What to work on: Please copy every line from the records below that contains the string "lexp".

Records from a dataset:
───
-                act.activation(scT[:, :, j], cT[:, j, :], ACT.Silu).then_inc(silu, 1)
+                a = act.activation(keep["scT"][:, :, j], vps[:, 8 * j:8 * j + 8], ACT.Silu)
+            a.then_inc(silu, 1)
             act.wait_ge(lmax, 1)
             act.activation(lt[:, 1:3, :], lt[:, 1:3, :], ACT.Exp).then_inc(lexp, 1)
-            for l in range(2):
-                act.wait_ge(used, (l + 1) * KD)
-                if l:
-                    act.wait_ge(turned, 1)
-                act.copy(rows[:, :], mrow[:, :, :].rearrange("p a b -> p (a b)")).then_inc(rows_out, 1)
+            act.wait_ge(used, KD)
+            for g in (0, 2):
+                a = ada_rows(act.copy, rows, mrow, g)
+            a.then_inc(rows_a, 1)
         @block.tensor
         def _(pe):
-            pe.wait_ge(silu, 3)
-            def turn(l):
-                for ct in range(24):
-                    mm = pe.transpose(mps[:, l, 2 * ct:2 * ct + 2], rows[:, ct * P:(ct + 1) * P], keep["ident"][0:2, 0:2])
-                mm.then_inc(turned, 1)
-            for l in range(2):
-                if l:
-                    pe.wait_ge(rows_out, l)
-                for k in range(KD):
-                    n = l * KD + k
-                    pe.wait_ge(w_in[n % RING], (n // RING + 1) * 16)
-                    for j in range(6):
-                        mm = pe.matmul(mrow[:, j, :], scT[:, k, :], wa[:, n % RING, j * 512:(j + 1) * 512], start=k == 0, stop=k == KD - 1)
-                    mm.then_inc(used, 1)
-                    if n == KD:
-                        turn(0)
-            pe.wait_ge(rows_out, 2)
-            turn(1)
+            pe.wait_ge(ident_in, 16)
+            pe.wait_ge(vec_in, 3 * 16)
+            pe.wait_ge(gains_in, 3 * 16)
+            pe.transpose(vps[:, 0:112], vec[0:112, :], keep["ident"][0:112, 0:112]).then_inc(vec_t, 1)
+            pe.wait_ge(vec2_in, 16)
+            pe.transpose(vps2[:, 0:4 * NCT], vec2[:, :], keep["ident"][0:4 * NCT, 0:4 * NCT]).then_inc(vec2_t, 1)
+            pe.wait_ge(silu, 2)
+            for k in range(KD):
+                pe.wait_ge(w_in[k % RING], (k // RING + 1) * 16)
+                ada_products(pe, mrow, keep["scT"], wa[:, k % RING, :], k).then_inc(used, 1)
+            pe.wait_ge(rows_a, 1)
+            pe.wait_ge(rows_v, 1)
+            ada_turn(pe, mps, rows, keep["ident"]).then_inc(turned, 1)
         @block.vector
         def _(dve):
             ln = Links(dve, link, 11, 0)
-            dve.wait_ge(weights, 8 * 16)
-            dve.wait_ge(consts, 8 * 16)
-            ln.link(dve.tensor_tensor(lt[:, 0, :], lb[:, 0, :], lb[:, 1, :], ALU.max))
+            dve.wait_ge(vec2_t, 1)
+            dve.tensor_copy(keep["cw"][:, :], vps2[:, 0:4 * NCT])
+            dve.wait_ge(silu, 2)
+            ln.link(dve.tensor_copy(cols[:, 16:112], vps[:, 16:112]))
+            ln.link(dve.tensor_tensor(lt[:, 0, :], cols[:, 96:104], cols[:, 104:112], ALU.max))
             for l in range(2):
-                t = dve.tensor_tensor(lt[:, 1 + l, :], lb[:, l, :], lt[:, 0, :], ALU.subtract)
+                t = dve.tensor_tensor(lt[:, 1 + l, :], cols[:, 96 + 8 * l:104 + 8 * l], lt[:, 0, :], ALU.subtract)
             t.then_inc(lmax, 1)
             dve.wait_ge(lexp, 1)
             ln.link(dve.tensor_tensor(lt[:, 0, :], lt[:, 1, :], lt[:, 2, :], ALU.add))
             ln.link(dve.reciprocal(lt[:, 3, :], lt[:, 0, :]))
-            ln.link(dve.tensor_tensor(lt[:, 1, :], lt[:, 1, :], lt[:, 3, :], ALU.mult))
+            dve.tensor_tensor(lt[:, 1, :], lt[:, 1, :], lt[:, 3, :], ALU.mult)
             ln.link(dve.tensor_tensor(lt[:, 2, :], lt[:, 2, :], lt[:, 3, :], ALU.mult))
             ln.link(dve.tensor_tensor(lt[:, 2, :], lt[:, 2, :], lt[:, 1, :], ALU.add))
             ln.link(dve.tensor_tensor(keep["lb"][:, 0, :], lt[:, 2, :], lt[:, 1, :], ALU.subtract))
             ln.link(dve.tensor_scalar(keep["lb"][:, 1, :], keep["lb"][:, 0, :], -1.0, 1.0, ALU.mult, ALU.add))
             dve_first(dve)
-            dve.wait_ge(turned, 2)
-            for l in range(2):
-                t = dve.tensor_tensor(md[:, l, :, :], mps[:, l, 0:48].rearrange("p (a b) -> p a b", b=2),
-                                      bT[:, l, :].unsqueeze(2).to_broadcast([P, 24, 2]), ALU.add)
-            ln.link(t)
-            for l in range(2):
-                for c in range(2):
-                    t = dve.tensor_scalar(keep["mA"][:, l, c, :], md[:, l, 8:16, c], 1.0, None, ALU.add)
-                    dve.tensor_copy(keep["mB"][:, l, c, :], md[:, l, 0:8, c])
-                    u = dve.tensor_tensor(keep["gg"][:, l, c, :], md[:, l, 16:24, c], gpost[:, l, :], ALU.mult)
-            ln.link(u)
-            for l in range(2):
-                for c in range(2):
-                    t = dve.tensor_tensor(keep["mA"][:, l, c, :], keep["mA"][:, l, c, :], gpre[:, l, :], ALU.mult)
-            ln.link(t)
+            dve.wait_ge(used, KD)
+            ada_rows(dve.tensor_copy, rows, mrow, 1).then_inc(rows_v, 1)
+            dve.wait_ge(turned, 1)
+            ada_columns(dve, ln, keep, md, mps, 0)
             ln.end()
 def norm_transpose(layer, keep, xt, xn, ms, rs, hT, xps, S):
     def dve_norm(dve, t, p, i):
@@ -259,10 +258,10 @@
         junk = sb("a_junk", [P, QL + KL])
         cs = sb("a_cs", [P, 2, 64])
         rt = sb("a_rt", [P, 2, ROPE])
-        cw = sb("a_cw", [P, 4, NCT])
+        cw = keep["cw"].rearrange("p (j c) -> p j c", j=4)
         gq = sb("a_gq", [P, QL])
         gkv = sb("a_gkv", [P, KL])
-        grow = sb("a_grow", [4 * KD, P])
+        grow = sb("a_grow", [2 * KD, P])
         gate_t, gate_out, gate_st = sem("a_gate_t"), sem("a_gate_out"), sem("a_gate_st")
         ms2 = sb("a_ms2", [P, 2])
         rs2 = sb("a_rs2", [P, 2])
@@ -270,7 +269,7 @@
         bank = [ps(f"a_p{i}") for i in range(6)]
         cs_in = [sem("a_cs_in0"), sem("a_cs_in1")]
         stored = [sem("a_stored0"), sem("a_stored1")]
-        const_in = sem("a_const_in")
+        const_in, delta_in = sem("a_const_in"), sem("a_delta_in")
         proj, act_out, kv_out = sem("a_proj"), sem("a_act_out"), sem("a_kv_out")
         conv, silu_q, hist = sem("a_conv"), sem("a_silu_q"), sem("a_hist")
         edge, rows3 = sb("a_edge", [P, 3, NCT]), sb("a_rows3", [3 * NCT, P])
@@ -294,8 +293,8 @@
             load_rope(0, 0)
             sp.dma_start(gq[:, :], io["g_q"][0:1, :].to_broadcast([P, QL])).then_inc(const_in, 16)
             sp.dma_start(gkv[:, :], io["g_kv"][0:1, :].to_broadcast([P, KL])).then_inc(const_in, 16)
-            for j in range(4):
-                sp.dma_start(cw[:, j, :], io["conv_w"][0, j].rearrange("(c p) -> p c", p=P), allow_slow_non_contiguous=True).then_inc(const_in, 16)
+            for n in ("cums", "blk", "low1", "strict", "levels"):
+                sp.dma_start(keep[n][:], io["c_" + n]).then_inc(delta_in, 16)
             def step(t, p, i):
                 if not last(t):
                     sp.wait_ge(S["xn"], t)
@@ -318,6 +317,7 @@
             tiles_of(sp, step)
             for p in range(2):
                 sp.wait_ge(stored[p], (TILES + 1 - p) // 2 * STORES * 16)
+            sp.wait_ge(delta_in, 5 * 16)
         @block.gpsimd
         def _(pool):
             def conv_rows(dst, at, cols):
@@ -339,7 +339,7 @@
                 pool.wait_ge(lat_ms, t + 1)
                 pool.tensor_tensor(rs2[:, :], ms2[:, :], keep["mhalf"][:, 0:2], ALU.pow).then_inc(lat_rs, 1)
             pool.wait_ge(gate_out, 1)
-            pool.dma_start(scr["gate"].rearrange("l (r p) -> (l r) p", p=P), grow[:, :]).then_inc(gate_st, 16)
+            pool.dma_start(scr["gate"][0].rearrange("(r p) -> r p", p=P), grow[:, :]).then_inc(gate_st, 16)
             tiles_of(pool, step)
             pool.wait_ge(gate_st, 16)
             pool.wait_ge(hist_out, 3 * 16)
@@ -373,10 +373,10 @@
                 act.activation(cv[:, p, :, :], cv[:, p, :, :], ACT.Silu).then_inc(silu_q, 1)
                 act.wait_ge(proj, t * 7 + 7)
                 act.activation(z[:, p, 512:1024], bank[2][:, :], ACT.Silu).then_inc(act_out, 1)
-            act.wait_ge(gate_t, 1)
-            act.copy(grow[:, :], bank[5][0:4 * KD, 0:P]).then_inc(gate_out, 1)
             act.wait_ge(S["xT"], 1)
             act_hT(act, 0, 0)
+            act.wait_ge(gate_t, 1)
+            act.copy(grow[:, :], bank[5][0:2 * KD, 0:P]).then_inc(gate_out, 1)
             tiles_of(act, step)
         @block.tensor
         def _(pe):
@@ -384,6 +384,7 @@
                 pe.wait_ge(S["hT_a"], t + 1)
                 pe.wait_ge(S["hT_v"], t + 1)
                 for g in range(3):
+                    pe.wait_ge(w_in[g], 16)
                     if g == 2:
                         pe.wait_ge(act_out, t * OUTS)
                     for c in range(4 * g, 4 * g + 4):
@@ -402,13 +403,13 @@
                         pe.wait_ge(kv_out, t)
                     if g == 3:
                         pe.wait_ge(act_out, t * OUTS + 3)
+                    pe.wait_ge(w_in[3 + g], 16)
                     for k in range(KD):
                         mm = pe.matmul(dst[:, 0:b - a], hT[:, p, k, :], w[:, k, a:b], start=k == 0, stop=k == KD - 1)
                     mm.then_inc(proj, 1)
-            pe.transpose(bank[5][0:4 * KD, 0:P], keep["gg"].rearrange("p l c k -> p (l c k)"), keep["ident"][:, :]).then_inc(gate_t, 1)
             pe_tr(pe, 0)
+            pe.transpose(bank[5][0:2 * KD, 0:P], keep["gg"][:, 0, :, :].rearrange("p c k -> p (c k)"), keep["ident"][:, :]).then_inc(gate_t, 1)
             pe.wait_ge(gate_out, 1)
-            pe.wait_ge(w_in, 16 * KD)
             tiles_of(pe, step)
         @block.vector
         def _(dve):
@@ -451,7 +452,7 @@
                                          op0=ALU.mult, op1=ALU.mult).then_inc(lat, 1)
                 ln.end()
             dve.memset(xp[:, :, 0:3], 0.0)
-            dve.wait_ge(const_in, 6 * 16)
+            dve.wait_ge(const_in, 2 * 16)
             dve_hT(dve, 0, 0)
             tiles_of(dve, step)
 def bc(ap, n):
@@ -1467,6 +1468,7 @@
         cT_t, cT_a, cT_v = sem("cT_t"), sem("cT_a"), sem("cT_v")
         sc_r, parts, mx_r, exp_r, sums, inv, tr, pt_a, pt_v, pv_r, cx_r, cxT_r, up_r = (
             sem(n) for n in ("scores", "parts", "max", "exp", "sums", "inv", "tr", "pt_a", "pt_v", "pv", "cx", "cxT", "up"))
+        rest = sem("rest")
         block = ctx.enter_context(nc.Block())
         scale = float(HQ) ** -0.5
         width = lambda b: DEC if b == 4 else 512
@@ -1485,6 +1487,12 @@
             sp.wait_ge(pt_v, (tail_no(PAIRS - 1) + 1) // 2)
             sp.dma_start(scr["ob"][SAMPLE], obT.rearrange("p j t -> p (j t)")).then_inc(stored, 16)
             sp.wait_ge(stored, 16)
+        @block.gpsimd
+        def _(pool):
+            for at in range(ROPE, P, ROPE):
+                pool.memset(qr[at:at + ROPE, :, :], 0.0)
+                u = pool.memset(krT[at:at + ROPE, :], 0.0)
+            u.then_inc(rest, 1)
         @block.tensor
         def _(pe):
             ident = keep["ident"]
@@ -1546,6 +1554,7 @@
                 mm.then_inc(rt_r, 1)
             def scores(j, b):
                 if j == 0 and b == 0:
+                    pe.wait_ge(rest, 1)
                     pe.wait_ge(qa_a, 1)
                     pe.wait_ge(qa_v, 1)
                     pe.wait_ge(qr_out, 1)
───
Solution:
             act.activation(lt[:, 1:3, :], lt[:, 1:3, :], ACT.Exp).then_inc(lexp, 1)
             dve.wait_ge(lexp, 1)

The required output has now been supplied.